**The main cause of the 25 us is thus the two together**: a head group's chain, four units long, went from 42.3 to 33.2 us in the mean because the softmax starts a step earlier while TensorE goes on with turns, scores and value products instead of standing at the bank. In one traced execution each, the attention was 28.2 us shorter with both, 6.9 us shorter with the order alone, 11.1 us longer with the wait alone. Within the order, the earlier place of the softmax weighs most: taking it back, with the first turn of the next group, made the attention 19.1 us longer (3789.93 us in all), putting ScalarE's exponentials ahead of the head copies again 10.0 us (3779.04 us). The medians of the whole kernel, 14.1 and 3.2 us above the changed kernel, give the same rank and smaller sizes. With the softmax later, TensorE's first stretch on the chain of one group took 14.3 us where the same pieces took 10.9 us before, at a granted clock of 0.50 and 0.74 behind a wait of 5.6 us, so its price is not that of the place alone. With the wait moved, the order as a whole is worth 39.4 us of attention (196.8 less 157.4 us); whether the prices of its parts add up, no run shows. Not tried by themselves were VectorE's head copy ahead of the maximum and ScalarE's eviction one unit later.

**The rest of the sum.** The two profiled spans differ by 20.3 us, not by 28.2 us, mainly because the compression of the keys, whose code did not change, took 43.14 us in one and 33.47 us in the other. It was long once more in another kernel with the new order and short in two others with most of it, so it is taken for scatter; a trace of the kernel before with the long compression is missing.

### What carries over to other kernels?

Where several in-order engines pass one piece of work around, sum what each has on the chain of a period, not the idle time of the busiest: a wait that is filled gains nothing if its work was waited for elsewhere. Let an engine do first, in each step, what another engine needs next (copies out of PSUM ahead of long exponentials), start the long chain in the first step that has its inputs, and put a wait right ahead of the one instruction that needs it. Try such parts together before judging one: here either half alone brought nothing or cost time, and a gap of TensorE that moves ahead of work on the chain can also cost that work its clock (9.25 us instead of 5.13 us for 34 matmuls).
━━━━━━━━━━━━━━━━━━━━━━━━━━━━━━
Task objective =>
Look through the listing, and copy each line in which the string "another" turns up.

Task result =>
**The rest of the sum.** The two profiled spans differ by 20.3 us, not by 28.2 us, mainly because the compression of the keys, whose code did not change, took 43.14 us in one and 33.47 us in the other. It was long once more in another kernel with the new order and short in two others with most of it, so it is taken for scatter; a trace of the kernel before with the long compression is missing.
Where several in-order engines pass one piece of work around, sum what each has on the chain of a period, not the idle time of the busiest: a wait that is filled gains nothing if its work was waited for elsewhere. Let an engine do first, in each step, what another engine needs next (copies out of PSUM ahead of long exponentials), start the long chain in the first step that has its inputs, and put a wait right ahead of the one instruction that needs it. Try such parts together before judging one: here either half alone brought nothing or cost time, and a gap of TensorE that moves ahead of work on the chain can also cost that work its clock (9.25 us instead of 5.13 us for 34 matmuls).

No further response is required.